⟨
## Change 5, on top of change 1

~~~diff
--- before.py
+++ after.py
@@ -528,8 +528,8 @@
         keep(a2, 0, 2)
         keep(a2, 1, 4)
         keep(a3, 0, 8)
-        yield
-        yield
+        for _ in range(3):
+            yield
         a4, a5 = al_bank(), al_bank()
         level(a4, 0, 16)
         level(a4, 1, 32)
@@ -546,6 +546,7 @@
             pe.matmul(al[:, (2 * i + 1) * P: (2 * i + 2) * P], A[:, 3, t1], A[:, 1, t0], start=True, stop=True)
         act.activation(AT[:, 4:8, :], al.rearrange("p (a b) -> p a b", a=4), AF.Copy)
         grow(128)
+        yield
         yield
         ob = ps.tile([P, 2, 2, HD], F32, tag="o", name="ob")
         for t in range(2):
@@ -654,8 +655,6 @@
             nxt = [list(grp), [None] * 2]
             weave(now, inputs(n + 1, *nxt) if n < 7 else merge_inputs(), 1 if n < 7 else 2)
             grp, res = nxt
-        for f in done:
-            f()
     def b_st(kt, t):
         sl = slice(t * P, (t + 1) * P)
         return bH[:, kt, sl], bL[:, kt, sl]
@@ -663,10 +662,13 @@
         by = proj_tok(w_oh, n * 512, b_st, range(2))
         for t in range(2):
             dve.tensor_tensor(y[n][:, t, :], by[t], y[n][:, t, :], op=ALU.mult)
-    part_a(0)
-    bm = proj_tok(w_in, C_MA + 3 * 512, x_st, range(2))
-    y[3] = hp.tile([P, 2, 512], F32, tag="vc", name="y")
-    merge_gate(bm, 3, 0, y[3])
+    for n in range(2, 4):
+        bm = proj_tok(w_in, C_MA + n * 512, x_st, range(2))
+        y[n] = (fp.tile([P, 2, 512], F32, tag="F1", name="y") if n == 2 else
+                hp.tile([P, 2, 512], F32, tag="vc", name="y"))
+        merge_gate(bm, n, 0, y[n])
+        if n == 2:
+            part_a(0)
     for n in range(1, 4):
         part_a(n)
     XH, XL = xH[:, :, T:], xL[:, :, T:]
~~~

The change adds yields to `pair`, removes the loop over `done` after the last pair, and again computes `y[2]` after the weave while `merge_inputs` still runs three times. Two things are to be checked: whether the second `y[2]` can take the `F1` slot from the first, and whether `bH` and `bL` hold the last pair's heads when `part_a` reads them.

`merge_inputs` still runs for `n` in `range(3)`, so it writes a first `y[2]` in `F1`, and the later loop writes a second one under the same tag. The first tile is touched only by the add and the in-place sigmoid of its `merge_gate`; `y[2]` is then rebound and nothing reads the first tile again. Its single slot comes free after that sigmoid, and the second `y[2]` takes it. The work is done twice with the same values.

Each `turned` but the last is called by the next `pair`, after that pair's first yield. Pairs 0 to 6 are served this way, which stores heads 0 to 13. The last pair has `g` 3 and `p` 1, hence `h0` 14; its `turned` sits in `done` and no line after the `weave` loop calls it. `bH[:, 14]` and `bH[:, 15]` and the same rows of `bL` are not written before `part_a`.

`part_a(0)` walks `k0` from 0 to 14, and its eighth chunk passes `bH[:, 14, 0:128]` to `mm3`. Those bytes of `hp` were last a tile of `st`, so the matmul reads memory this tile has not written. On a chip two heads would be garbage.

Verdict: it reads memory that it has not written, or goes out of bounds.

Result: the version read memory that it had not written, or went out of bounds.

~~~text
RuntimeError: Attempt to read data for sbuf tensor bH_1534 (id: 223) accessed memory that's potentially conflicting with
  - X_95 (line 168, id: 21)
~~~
⟩
◆ **Instructions for the task**
Extract exactly and only the lines above from the line containing "nxt = [list(grp), [None] * 2]" through the line containing "The change adds", both end lines included.

◆ **Response box**
             nxt = [list(grp), [None] * 2]
             weave(now, inputs(n + 1, *nxt) if n < 7 else merge_inputs(), 1 if n < 7 else 2)
             grp, res = nxt
-        for f in done:
-            f()
     def b_st(kt, t):
         sl = slice(t * P, (t + 1) * P)
         return bH[:, kt, sl], bL[:, kt, sl]
@@ -663,10 +662,13 @@
         by = proj_tok(w_oh, n * 512, b_st, range(2))
         for t in range(2):
             dve.tensor_tensor(y[n][:, t, :], by[t], y[n][:, t, :], op=ALU.mult)
-    part_a(0)
-    bm = proj_tok(w_in, C_MA + 3 * 512, x_st, range(2))
-    y[3] = hp.tile([P, 2, 512], F32, tag="vc", name="y")
-    merge_gate(bm, 3, 0, y[3])
+    for n in range(2, 4):
+        bm = proj_tok(w_in, C_MA + n * 512, x_st, range(2))
+        y[n] = (fp.tile([P, 2, 512], F32, tag="F1", name="y") if n == 2 else
+                hp.tile([P, 2, 512], F32, tag="vc", name="y"))
+        merge_gate(bm, n, 0, y[n])
+        if n == 2:
+            part_a(0)
     for n in range(1, 4):
         part_a(n)
     XH, XL = xH[:, :, T:], xL[:, :, T:]
~~~

The change adds yields to `pair`, removes the loop over `done` after the last pair, and again computes `y[2]` after the weave while `merge_inputs` still runs three times. Two things are to be checked: whether the second `y[2]` can take the `F1` slot from the first, and whether `bH` and `bL` hold the last pair's heads when `part_a` reads them.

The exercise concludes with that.